Collected data entries:
————

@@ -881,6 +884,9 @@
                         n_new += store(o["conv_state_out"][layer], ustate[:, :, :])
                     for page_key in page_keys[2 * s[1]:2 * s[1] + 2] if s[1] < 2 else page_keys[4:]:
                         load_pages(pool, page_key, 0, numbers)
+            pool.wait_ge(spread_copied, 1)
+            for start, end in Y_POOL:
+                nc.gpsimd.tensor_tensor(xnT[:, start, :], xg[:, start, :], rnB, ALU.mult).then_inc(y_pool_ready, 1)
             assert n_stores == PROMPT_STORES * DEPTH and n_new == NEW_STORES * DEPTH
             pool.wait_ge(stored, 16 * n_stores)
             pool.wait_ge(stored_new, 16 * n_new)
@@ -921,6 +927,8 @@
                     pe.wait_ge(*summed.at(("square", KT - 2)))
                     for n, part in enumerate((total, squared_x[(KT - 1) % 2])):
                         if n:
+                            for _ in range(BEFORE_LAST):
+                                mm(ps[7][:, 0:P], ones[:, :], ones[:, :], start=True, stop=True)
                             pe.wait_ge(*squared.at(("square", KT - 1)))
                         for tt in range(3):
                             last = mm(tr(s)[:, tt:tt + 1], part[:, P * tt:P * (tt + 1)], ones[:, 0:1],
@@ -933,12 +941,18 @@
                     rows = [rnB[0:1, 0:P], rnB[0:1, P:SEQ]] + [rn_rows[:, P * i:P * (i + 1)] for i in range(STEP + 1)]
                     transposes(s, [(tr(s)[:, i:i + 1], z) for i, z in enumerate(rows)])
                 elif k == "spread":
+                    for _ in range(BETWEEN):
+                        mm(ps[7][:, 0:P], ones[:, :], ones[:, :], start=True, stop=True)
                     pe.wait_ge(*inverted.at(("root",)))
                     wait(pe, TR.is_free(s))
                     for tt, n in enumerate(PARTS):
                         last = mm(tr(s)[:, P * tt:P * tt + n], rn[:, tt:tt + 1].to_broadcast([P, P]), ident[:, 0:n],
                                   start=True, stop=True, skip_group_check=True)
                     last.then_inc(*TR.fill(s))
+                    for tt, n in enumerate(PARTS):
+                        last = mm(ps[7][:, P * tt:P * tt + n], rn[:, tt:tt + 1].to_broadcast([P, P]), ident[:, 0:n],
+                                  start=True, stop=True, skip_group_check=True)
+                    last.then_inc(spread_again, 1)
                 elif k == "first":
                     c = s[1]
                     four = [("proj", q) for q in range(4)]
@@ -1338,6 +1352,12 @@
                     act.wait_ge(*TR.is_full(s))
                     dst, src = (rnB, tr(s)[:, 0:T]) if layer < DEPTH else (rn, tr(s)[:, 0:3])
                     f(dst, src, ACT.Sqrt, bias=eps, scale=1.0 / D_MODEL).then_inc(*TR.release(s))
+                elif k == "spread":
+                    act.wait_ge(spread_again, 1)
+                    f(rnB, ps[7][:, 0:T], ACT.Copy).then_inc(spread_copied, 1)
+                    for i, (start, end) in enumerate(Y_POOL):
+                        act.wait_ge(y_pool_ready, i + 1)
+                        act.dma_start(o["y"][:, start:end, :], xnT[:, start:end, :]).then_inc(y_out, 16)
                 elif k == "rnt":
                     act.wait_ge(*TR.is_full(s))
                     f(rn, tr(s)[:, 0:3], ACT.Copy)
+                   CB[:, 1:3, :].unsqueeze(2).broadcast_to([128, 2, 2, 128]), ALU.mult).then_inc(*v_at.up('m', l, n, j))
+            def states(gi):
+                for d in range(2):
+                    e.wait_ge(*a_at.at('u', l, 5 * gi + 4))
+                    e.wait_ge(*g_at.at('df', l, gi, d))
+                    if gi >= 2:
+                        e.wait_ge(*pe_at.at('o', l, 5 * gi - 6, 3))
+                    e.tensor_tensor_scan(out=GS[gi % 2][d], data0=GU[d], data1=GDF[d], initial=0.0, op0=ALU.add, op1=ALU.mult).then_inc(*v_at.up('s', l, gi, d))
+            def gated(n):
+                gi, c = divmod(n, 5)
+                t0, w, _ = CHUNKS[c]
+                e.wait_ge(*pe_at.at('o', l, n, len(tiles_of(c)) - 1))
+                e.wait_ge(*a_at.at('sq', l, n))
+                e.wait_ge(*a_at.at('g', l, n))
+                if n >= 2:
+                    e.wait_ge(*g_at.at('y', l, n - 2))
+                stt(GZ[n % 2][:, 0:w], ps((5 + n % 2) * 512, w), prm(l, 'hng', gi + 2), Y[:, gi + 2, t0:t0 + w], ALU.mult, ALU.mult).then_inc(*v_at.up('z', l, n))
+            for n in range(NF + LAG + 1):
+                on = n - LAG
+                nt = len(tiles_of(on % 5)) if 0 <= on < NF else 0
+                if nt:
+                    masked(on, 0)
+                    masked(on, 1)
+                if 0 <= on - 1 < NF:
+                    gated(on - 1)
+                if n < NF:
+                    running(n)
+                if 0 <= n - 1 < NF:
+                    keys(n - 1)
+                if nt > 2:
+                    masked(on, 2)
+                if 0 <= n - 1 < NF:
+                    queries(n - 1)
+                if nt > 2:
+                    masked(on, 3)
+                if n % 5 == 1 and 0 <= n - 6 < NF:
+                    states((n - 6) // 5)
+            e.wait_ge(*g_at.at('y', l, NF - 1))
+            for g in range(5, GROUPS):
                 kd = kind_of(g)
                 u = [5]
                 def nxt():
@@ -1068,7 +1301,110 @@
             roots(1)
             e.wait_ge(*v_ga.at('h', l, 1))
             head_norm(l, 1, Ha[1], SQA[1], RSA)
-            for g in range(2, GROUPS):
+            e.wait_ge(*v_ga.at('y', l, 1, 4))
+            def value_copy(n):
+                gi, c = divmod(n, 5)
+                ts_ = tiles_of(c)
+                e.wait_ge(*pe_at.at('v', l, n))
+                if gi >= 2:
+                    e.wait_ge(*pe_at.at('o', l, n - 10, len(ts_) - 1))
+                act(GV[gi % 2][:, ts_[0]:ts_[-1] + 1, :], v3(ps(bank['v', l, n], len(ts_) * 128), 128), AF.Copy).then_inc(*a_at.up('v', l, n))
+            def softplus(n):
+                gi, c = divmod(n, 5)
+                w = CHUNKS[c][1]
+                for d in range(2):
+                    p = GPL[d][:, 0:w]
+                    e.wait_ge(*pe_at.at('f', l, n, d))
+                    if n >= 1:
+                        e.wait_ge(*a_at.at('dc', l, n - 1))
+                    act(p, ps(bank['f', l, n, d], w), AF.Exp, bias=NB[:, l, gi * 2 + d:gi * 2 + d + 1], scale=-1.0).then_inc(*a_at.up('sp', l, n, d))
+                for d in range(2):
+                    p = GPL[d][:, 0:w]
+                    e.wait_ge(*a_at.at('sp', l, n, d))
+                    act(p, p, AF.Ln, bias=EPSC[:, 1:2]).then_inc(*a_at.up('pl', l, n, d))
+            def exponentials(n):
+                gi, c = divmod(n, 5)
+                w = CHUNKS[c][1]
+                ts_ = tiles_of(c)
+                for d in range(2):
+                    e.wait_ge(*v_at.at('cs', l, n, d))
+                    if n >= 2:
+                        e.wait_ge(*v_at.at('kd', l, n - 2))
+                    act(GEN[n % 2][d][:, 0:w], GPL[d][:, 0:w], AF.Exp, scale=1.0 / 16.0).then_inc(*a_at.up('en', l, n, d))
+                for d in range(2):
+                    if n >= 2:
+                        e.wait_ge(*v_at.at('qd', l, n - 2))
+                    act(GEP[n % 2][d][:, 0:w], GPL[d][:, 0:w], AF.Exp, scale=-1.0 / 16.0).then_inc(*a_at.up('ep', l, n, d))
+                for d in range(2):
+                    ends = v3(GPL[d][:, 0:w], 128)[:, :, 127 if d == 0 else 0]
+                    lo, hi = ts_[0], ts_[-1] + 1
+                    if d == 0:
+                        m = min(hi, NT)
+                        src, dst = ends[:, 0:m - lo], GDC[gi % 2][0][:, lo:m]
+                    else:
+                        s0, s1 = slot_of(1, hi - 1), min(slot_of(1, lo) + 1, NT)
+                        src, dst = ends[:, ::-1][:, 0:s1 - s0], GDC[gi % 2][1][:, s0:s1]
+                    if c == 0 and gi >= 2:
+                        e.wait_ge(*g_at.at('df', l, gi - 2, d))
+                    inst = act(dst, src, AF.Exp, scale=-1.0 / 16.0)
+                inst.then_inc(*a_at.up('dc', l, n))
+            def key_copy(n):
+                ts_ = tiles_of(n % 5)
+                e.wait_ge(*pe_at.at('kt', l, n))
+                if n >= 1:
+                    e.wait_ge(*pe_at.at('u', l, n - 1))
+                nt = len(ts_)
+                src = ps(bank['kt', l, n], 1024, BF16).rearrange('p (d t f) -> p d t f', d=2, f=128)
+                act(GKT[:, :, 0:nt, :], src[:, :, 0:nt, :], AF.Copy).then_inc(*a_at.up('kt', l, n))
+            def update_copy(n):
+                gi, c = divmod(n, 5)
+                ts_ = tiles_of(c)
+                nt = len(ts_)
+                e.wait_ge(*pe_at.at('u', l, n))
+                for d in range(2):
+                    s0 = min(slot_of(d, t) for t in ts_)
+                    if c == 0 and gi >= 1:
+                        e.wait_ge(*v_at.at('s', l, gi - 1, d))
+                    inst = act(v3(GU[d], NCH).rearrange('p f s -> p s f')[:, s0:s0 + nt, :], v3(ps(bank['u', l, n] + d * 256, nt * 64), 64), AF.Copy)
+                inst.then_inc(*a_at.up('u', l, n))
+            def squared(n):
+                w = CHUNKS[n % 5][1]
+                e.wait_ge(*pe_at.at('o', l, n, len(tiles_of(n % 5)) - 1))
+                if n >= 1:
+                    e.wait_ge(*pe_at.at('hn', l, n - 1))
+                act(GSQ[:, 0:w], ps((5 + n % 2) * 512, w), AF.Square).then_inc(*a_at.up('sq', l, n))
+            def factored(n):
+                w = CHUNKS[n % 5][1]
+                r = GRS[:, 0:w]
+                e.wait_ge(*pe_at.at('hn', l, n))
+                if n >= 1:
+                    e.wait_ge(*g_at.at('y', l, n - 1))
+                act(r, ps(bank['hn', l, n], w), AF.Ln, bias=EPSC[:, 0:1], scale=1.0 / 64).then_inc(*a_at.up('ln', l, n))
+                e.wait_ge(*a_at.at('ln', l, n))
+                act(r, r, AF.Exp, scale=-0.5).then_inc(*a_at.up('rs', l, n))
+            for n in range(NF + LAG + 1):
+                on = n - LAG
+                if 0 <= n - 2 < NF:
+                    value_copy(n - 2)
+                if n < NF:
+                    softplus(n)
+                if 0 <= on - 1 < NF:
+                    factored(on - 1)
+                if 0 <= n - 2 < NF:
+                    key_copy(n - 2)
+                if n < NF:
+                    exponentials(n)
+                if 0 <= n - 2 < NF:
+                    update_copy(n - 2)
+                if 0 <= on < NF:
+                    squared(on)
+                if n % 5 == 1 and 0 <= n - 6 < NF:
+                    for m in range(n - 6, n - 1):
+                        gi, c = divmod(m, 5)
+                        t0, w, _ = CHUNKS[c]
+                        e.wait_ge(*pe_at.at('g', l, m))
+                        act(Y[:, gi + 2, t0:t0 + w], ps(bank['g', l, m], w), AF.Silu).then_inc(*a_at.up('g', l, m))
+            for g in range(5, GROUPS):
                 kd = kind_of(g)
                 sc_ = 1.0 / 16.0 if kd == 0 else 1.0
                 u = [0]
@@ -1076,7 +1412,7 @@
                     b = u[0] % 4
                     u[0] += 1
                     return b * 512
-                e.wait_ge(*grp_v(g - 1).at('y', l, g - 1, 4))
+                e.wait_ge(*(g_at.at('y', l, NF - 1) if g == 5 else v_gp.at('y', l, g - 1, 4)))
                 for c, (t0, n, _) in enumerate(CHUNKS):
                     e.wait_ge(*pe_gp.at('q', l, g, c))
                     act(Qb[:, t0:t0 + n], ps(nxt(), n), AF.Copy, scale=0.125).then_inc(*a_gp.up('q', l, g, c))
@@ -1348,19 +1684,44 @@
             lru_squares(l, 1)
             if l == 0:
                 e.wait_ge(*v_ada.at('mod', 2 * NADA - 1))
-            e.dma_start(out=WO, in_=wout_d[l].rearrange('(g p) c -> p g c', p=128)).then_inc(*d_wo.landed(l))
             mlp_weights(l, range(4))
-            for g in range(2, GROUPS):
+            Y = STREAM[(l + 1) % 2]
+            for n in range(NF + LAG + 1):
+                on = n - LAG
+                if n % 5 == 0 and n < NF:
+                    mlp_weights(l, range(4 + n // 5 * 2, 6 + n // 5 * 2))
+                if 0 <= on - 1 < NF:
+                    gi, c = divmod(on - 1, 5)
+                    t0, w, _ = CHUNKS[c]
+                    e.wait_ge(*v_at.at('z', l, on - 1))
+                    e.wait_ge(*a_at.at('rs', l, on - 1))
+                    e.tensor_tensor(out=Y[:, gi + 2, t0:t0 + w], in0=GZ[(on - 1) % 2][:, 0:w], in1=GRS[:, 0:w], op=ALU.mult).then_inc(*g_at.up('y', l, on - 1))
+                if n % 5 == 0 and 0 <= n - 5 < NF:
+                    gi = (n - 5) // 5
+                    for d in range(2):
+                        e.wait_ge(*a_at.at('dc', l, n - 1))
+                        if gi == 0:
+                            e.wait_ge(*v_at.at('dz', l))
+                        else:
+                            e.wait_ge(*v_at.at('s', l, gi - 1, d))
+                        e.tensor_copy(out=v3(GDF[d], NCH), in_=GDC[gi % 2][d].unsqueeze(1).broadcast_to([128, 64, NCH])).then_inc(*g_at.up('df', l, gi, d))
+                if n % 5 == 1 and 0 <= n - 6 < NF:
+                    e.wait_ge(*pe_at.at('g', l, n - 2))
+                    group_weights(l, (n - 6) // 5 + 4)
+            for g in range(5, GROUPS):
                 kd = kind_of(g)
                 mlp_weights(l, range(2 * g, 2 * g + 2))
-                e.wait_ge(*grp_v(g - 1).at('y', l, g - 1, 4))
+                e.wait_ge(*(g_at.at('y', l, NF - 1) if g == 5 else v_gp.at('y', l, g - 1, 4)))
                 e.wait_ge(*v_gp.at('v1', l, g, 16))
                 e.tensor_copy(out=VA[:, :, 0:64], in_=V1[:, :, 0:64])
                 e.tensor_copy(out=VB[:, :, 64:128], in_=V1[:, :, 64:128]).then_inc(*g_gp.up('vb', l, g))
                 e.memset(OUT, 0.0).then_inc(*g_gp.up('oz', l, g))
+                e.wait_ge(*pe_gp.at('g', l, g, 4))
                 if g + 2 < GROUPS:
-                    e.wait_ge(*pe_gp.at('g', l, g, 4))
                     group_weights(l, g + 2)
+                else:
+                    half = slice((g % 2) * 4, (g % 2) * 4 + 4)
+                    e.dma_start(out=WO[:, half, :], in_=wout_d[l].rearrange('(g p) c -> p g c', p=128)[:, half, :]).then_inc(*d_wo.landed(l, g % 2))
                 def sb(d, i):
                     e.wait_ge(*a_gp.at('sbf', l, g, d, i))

————

Work to complete
Note each line of the entries that has "enumerate" in it, and copy those lines.

Response to the task
                     for n, part in enumerate((total, squared_x[(KT - 1) % 2])):
                     transposes(s, [(tr(s)[:, i:i + 1], z) for i, z in enumerate(rows)])
                     for tt, n in enumerate(PARTS):
+                    for tt, n in enumerate(PARTS):
+                    for i, (start, end) in enumerate(Y_POOL):
                 for c, (t0, n, _) in enumerate(CHUNKS):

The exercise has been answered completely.